==== SOURCE RECORDS

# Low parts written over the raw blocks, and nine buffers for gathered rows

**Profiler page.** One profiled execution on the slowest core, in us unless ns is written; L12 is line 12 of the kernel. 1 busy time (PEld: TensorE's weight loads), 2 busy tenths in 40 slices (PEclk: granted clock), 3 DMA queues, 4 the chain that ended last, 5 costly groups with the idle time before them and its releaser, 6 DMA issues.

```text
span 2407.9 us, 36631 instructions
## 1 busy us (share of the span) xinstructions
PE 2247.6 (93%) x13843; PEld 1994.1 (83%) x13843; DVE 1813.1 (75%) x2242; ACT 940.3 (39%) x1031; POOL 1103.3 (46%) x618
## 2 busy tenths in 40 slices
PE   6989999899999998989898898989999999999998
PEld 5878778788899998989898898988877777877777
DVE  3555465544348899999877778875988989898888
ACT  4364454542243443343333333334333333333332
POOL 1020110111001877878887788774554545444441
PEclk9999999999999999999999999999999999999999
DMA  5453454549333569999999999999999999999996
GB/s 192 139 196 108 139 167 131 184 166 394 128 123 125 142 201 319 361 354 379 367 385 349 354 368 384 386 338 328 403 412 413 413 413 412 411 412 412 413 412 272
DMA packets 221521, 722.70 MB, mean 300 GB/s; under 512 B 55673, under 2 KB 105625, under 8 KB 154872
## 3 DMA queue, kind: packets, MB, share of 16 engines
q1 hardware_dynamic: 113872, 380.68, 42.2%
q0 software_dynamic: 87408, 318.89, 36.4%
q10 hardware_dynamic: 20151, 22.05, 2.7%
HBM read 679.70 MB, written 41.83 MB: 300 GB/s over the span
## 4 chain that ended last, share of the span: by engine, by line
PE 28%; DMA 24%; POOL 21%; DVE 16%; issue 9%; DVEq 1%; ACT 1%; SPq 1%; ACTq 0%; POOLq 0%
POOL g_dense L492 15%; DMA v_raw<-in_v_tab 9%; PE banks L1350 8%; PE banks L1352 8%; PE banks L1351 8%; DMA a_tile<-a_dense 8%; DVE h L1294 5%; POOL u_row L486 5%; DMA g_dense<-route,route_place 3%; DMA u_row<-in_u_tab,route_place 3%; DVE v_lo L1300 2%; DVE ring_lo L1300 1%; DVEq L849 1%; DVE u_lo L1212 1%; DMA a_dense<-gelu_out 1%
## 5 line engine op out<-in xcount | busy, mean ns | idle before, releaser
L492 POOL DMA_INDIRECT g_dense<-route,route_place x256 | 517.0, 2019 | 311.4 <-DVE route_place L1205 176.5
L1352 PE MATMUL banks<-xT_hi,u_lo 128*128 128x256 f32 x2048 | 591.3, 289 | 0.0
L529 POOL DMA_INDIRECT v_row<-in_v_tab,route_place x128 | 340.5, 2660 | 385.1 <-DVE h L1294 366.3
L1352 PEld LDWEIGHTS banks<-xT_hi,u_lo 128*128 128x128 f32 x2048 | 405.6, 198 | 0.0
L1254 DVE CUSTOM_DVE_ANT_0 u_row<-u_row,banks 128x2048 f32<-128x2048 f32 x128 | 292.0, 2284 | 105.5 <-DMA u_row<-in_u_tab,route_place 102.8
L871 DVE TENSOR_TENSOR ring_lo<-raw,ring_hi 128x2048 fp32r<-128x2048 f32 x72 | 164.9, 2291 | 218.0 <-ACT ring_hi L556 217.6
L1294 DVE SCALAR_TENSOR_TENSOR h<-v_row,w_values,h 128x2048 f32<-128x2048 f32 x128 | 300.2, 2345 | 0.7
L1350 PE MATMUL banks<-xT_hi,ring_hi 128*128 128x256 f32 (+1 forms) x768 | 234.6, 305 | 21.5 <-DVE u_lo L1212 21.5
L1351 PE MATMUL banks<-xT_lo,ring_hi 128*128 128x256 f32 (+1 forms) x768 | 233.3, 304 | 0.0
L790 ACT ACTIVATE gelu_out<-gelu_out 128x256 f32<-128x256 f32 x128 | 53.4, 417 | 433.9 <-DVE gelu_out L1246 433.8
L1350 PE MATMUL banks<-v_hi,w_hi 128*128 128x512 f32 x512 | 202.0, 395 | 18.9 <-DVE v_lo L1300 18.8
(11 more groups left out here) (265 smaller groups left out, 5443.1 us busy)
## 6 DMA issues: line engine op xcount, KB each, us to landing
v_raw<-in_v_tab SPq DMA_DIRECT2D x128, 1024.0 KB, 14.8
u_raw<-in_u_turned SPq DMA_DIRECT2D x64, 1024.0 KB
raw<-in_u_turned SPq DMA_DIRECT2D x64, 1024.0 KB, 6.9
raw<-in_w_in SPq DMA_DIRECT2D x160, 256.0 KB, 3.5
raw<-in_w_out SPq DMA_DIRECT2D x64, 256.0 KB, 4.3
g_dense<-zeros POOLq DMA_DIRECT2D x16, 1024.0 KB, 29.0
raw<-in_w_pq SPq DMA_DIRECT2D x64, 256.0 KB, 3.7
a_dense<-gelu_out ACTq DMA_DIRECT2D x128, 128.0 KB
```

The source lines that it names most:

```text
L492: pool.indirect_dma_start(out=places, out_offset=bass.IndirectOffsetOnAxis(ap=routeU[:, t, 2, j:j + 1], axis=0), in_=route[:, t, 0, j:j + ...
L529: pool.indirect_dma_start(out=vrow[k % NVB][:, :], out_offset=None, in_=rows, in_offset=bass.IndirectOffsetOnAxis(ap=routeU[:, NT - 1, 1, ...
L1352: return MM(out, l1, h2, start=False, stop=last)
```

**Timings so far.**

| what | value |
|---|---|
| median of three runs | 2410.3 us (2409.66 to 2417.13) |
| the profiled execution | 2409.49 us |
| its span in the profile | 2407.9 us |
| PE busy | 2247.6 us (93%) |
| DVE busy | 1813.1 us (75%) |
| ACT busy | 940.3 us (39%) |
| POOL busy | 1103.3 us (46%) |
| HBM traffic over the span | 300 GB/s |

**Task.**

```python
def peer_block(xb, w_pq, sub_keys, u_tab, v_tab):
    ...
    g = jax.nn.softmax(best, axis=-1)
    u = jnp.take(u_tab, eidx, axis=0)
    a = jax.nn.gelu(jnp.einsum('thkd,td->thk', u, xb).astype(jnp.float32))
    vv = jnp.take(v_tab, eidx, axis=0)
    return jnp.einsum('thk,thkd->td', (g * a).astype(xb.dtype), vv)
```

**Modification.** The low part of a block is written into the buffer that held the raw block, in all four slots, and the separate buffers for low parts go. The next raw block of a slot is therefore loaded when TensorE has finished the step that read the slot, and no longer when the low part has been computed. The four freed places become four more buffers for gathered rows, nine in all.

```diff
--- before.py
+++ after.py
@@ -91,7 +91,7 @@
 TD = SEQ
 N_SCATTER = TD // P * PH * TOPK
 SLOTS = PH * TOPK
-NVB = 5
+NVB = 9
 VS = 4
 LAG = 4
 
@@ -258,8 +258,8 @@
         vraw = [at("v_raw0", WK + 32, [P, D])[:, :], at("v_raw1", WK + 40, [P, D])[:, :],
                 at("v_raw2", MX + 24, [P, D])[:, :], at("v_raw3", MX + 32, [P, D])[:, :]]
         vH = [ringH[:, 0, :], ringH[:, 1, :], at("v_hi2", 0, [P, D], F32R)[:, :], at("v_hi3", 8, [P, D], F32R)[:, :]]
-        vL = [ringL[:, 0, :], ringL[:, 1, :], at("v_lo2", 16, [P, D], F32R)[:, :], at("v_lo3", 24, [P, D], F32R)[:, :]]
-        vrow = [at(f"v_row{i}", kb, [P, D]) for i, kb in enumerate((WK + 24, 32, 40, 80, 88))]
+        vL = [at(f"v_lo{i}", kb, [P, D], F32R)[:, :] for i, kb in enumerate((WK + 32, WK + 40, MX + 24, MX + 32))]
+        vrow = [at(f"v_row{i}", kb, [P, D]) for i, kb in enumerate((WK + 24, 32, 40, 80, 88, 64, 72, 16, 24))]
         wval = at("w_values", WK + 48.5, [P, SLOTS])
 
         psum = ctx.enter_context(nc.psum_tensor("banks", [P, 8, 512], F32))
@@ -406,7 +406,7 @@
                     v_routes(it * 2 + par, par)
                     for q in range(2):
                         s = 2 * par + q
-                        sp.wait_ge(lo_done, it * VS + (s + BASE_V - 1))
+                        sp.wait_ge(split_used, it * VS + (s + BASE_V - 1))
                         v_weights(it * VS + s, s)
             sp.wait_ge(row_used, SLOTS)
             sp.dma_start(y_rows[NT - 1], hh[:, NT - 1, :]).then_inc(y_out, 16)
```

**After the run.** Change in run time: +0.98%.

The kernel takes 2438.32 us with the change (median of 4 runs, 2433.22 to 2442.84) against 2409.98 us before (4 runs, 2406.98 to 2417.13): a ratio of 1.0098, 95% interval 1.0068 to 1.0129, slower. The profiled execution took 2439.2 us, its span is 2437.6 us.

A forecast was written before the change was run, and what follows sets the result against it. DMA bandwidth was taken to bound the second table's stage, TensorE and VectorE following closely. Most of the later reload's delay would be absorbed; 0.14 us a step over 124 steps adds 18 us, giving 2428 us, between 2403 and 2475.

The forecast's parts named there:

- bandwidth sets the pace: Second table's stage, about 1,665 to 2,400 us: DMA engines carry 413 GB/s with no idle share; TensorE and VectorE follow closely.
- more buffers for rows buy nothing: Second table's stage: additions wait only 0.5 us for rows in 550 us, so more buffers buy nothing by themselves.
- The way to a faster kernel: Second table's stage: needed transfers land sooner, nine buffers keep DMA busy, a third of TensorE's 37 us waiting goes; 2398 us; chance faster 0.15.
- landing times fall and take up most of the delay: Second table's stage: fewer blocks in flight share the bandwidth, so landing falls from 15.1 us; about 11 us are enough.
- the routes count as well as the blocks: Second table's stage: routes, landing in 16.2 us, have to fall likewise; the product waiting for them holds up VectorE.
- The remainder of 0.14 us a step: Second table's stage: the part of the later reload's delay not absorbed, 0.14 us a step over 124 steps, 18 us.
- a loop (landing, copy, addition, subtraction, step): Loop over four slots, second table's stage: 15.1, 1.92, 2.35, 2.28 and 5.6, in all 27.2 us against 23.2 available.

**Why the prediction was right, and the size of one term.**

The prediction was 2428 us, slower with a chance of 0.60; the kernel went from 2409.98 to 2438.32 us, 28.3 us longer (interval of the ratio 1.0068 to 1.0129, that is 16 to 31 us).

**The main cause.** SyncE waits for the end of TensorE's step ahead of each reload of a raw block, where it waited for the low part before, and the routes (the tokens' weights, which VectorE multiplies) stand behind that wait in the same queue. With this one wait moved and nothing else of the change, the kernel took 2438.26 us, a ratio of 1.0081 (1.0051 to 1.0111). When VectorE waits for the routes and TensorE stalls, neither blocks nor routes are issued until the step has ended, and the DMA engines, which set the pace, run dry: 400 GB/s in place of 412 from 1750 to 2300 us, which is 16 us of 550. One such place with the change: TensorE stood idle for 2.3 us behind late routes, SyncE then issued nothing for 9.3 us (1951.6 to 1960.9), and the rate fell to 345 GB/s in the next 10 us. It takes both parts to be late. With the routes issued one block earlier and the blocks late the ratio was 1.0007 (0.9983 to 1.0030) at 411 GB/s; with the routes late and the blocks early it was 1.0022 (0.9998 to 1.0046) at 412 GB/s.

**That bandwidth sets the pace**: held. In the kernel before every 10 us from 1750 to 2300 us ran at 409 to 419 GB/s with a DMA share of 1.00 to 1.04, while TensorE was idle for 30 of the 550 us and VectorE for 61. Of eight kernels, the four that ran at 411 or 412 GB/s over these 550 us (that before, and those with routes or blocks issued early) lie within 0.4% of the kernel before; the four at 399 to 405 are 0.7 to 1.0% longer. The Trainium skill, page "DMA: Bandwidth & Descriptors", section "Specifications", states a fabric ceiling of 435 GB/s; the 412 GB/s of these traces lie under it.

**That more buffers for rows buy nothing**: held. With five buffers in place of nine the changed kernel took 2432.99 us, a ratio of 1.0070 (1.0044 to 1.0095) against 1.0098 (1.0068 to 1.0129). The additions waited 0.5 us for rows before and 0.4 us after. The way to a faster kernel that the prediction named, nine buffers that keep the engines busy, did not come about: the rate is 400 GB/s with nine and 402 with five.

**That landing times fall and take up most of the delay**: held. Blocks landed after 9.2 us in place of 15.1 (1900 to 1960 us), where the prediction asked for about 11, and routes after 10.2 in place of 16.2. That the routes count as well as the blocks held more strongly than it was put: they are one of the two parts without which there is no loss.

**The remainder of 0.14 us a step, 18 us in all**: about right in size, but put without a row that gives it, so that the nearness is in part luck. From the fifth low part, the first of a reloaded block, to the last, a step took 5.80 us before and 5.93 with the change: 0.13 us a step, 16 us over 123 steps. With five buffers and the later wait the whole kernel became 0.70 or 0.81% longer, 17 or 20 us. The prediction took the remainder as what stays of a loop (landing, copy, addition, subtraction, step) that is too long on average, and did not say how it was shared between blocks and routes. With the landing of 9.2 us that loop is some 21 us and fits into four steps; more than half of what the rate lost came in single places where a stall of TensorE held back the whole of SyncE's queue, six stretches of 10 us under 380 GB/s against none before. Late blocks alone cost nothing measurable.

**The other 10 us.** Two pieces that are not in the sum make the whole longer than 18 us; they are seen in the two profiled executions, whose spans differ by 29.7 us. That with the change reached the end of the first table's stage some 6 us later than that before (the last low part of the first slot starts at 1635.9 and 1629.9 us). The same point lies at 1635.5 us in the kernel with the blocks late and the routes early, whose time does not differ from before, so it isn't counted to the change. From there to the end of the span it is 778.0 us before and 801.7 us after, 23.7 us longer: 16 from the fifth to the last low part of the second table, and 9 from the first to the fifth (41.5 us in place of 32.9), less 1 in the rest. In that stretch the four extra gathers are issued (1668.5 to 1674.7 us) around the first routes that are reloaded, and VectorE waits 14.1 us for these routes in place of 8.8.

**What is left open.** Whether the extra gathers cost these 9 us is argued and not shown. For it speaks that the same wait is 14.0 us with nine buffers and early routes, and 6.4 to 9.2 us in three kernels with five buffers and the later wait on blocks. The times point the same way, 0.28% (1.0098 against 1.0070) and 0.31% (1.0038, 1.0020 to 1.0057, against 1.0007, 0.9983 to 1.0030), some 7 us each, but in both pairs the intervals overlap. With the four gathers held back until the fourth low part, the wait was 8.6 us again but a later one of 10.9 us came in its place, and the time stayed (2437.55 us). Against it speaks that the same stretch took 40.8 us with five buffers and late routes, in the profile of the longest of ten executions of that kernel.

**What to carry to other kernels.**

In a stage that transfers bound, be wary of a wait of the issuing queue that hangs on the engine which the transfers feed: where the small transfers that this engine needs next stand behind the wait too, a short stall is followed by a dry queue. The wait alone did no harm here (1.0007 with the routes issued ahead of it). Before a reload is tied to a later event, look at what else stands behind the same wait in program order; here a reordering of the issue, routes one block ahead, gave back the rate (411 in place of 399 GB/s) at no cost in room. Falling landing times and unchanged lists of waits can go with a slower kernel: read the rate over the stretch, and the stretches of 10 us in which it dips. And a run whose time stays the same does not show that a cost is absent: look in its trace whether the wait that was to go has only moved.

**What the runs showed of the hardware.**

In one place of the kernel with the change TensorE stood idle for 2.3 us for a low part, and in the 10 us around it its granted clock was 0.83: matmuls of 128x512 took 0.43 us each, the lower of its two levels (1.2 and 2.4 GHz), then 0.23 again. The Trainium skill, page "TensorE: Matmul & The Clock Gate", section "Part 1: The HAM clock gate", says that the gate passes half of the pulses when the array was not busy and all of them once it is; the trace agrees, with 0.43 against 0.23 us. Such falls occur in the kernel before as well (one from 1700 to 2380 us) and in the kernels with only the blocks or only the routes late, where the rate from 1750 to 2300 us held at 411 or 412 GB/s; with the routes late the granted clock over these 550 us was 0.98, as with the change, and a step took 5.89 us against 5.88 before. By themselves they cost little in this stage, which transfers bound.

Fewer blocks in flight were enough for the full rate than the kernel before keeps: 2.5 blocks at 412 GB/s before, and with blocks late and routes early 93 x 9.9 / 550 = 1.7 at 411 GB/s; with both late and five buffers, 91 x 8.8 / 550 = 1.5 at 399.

========

WHAT YOU WILL DO:
Retype the records above, but only those lines that fall between the line containing "A forecast was" and the line containing "The forecast's parts", with both of those lines included, exactly as written.

RESPONSE:
A forecast was written before the change was run, and what follows sets the result against it. DMA bandwidth was taken to bound the second table's stage, TensorE and VectorE following closely. Most of the later reload's delay would be absorbed; 0.14 us a step over 124 steps adds 18 us, giving 2428 us, between 2403 and 2475.

The forecast's parts named there:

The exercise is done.